WHAT YOU ARE ASKED TO DO
Determine the number of lines in the data below that hold "three"; give nothing but that number.

EXTRACTED ENTRIES
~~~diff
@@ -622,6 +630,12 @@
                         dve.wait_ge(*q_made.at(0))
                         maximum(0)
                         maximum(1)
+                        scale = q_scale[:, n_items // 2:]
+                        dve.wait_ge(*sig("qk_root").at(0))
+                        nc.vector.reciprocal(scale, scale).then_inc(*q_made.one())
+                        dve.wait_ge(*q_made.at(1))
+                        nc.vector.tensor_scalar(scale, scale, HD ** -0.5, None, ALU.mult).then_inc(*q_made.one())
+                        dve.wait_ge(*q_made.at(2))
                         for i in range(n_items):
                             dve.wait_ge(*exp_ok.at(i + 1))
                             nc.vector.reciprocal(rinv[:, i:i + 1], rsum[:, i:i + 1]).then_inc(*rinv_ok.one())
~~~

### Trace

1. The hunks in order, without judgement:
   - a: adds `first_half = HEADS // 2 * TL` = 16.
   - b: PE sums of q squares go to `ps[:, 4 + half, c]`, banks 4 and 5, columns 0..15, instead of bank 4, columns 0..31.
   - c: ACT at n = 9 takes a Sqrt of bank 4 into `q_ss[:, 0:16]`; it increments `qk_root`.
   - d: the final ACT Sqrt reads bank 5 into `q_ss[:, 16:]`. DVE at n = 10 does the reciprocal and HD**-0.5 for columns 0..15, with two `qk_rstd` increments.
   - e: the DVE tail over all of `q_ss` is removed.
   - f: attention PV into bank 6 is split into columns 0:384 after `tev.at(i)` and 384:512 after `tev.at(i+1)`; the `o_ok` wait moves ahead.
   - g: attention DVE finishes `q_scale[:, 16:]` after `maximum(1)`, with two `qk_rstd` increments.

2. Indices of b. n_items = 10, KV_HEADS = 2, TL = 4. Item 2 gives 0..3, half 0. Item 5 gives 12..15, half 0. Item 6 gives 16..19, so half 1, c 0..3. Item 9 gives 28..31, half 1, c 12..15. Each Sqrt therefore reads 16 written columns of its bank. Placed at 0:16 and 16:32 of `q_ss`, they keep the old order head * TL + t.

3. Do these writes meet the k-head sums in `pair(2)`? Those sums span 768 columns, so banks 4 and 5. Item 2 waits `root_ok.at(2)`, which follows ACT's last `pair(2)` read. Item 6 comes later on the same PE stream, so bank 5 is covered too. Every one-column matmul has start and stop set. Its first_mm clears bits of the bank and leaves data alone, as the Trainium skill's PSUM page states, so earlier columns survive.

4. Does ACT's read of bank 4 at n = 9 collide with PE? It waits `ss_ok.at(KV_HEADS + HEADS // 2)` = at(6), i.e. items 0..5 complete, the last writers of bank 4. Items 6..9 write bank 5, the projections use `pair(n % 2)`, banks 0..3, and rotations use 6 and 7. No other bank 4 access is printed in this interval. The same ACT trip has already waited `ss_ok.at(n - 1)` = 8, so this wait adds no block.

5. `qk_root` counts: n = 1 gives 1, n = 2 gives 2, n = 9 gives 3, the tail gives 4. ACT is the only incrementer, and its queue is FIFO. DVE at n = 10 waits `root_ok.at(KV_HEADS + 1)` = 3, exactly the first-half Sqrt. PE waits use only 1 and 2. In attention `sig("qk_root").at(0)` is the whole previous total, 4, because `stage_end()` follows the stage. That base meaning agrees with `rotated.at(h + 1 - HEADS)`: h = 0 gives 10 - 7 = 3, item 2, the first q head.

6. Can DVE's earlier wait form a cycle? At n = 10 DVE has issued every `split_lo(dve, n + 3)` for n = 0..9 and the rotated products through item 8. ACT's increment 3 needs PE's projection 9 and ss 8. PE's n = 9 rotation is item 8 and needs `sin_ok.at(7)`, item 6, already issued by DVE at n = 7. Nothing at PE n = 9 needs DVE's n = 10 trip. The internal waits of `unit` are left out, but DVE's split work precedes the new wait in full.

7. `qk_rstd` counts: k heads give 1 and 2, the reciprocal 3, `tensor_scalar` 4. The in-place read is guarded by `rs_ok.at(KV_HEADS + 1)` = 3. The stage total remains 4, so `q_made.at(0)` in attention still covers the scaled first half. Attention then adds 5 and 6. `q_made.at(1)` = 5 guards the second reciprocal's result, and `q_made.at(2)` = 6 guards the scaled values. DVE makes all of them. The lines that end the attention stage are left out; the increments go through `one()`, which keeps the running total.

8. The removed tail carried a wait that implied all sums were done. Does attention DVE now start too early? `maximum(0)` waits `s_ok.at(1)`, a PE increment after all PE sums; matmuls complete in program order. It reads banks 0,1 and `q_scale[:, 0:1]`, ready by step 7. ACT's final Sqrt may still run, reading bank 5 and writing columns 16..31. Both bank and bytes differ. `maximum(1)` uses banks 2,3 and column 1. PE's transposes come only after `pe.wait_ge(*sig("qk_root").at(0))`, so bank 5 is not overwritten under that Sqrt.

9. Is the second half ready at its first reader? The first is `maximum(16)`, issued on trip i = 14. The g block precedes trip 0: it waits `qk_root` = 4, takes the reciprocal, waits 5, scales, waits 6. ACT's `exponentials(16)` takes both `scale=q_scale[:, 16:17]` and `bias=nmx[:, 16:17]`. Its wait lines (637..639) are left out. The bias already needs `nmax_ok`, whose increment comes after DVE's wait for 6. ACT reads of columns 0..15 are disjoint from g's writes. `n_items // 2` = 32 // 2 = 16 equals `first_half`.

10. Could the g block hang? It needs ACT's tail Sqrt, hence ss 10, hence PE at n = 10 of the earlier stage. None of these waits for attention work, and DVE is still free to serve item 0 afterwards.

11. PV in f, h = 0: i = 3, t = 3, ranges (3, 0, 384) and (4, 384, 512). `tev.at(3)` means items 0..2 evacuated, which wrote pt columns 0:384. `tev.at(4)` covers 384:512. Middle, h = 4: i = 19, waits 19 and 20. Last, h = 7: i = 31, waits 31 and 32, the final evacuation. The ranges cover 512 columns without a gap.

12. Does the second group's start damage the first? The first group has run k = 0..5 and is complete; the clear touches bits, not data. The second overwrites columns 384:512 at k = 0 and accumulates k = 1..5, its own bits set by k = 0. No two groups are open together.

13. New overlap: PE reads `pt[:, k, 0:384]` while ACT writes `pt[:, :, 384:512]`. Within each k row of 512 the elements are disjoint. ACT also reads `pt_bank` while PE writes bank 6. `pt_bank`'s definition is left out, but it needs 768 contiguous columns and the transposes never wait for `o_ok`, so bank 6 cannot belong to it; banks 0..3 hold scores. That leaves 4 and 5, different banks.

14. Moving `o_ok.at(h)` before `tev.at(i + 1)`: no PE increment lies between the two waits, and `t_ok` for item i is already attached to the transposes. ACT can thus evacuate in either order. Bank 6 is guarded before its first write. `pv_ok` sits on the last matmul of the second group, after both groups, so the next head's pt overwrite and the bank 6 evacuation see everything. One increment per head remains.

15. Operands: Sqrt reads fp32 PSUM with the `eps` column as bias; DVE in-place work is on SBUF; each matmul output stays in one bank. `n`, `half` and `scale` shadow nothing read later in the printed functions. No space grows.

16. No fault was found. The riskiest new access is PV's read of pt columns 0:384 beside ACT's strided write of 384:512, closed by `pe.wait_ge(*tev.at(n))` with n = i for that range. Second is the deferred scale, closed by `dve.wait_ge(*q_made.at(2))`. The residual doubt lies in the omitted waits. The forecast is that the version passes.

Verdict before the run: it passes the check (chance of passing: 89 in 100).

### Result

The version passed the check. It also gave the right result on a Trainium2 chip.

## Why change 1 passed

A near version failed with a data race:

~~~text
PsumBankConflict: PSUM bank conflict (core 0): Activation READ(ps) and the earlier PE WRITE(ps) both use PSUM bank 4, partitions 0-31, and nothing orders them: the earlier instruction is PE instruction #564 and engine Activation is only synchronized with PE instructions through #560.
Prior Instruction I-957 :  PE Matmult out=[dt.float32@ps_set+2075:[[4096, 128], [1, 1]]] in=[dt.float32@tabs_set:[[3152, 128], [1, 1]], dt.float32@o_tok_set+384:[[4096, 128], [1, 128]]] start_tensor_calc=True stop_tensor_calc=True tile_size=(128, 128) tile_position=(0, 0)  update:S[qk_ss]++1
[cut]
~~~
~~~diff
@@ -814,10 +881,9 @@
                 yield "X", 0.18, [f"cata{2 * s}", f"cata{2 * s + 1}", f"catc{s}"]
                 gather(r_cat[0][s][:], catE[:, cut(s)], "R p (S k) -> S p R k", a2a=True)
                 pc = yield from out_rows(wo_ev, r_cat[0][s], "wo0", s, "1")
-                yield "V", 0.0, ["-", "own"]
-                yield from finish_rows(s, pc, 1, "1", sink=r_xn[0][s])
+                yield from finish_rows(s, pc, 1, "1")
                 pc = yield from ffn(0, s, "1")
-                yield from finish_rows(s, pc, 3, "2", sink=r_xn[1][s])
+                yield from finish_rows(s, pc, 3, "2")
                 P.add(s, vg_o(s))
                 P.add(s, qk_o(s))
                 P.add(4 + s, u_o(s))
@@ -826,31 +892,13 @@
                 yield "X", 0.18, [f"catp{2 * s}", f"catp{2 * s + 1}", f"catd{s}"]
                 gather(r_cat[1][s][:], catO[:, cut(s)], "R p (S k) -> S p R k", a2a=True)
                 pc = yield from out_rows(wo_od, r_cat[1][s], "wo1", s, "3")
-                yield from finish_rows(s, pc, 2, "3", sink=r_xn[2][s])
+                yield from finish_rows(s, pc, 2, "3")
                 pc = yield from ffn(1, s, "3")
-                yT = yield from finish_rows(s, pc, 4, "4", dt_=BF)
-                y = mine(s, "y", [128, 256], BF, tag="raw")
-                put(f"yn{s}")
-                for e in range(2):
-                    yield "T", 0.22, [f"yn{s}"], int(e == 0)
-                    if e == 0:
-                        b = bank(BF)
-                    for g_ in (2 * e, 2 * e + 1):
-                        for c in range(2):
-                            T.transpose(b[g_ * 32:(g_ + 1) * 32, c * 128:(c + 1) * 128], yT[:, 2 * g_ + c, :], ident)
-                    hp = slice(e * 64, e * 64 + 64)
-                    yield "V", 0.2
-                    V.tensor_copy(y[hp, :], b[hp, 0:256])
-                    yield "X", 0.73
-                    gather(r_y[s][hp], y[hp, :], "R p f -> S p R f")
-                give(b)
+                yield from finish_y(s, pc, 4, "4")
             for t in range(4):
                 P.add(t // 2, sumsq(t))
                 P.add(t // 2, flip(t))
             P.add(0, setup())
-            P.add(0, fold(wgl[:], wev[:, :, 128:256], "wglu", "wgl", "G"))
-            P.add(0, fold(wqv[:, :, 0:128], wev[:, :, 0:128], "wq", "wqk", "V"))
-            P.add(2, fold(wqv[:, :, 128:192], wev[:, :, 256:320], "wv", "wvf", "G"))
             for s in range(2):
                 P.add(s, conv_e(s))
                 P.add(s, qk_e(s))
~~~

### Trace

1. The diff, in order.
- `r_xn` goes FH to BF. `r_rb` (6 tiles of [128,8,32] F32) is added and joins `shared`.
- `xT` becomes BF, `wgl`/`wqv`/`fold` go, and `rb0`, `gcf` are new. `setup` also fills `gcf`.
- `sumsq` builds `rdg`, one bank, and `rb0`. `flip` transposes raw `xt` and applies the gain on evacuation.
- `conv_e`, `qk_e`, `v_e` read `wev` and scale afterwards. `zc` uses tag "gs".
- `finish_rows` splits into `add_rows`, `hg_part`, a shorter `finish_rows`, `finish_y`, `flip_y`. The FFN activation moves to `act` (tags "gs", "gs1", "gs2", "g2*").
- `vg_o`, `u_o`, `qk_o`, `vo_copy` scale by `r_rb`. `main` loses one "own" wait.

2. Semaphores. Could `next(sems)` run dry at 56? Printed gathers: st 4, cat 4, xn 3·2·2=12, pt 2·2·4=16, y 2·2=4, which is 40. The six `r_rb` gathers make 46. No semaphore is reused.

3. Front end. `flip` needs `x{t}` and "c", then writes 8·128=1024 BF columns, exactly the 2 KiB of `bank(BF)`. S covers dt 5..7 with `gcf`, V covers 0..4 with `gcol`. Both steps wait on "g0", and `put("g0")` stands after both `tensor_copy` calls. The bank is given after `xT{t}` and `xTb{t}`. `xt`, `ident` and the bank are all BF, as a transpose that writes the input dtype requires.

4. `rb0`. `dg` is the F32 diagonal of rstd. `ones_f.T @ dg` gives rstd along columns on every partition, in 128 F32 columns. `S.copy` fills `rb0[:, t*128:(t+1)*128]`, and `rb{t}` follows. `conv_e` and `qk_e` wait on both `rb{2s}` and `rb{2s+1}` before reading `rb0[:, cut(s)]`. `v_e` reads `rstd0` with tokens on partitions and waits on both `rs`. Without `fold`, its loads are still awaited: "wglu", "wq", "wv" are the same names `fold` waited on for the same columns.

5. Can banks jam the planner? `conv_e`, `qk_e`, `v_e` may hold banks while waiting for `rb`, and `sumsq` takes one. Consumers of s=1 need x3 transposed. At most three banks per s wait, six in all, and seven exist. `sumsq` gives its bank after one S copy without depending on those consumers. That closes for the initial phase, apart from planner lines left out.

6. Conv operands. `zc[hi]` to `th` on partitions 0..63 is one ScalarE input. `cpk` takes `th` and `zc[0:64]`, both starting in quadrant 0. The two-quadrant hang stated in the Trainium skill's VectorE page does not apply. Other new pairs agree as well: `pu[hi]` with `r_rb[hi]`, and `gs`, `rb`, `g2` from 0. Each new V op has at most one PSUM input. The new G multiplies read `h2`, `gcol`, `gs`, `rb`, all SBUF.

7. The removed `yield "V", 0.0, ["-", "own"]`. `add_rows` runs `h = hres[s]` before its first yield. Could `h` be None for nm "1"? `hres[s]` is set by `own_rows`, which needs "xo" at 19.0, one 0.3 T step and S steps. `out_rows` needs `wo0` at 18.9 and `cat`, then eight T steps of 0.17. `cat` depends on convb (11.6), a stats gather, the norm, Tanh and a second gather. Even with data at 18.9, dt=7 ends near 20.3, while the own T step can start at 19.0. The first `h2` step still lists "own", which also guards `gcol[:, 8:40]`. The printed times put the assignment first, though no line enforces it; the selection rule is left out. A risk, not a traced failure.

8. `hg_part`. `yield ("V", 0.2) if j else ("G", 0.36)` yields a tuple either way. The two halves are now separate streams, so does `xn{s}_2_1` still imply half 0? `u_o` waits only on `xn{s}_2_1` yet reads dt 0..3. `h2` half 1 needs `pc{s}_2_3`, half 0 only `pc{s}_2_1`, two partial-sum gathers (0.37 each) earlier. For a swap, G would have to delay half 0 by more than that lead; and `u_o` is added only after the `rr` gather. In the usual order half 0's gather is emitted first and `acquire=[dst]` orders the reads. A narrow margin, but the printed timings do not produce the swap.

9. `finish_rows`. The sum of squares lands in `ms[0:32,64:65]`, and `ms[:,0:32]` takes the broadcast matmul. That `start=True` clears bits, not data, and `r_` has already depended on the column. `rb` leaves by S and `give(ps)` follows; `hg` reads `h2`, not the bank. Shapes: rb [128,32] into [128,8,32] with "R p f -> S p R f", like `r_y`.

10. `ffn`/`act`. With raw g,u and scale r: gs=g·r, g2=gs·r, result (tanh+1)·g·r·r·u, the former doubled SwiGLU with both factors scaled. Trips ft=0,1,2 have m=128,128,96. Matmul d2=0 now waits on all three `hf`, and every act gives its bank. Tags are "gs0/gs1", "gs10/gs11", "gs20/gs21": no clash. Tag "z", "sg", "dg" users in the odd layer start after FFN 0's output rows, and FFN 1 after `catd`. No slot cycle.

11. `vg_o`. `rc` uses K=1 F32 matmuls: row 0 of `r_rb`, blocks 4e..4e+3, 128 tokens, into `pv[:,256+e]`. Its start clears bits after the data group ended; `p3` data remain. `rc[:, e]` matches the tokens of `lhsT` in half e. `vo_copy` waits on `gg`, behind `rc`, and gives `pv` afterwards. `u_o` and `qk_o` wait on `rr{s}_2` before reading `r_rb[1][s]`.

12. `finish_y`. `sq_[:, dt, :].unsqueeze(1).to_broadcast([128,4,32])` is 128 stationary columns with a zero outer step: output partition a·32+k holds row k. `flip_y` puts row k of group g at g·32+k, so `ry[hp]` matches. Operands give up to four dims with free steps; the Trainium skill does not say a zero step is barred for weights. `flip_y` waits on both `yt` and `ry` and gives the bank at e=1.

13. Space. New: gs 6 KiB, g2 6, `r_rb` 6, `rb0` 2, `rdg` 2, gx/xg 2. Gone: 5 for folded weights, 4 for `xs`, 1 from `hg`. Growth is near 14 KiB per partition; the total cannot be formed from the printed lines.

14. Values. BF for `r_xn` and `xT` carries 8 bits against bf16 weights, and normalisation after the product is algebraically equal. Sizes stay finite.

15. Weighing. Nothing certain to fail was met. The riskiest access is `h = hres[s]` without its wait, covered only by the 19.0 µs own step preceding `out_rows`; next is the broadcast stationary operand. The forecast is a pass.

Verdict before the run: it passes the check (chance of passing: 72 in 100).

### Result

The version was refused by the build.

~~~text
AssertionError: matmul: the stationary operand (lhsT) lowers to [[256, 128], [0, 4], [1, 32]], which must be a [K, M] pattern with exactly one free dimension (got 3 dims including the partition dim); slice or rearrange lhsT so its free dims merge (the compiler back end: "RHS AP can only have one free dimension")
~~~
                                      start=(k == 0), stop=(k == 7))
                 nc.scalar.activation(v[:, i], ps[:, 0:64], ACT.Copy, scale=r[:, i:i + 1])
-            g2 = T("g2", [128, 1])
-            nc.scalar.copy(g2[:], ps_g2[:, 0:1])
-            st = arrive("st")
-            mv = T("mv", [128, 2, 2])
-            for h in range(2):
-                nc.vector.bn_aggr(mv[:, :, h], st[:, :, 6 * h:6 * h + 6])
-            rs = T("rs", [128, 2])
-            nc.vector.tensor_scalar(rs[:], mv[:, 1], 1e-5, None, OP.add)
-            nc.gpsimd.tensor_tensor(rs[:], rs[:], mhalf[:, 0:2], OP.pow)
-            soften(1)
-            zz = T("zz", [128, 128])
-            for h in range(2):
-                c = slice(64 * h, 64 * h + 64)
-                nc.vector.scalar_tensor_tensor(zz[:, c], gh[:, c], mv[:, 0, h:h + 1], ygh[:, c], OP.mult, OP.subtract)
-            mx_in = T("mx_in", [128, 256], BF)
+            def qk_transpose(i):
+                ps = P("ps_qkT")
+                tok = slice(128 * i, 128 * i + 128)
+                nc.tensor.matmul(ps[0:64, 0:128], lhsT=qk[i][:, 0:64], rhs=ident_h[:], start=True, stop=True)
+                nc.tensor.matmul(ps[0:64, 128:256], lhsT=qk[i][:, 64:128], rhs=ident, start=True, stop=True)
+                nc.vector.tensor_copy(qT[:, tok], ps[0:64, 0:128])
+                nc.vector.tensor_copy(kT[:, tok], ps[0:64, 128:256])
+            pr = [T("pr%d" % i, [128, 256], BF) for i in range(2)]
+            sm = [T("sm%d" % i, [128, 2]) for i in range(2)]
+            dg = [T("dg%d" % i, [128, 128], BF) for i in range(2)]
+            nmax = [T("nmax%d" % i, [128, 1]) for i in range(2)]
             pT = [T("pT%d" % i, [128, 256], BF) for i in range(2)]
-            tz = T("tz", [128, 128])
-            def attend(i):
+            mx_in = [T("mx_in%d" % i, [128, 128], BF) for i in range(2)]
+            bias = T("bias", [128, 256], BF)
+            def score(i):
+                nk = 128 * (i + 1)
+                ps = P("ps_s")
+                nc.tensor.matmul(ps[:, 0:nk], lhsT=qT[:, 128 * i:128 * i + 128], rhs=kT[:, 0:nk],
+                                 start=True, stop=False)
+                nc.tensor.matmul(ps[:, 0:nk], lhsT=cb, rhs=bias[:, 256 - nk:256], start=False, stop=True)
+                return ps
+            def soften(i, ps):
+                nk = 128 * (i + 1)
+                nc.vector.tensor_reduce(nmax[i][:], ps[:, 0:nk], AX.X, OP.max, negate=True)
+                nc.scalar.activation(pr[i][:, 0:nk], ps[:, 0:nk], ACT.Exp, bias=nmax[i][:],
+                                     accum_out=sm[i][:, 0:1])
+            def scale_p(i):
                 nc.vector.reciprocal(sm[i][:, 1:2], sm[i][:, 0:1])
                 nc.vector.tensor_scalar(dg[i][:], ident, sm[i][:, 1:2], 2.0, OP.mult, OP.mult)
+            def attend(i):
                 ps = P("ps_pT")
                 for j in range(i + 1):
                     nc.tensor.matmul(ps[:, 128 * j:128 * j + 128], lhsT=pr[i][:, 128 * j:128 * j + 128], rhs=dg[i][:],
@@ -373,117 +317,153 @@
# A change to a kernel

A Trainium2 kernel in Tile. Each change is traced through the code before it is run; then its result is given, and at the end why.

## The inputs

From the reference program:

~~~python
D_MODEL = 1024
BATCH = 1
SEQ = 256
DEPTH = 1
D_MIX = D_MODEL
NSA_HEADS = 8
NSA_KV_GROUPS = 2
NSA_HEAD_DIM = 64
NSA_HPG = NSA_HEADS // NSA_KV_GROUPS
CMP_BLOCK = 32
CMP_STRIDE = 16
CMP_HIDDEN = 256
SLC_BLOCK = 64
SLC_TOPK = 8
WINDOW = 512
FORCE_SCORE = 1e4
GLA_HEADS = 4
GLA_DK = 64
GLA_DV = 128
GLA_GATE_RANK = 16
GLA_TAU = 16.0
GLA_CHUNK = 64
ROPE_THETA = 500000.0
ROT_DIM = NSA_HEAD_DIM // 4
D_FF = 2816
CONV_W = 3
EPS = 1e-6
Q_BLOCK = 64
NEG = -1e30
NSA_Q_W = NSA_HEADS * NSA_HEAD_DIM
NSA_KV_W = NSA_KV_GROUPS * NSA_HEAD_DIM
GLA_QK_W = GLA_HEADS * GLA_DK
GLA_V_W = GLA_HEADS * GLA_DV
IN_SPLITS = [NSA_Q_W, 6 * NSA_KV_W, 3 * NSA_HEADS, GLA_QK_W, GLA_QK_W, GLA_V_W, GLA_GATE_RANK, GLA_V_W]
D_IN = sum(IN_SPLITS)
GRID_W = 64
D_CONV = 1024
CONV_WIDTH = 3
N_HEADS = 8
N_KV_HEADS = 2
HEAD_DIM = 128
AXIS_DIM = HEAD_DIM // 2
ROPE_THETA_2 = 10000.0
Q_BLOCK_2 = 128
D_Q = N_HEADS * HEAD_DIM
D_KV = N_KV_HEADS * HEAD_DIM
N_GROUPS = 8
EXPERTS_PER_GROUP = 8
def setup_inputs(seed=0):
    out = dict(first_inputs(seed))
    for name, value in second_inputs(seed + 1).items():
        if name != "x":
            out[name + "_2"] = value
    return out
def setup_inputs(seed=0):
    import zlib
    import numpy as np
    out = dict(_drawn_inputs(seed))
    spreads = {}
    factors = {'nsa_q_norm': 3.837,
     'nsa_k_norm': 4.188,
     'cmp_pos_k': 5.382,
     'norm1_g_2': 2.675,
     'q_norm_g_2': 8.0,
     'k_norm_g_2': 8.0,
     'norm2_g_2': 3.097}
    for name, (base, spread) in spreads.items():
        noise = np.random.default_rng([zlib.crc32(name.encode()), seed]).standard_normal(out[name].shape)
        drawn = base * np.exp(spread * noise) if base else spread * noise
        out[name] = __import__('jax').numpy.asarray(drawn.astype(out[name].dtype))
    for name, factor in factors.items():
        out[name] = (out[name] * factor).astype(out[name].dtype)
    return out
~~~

FINAL ANSWER
2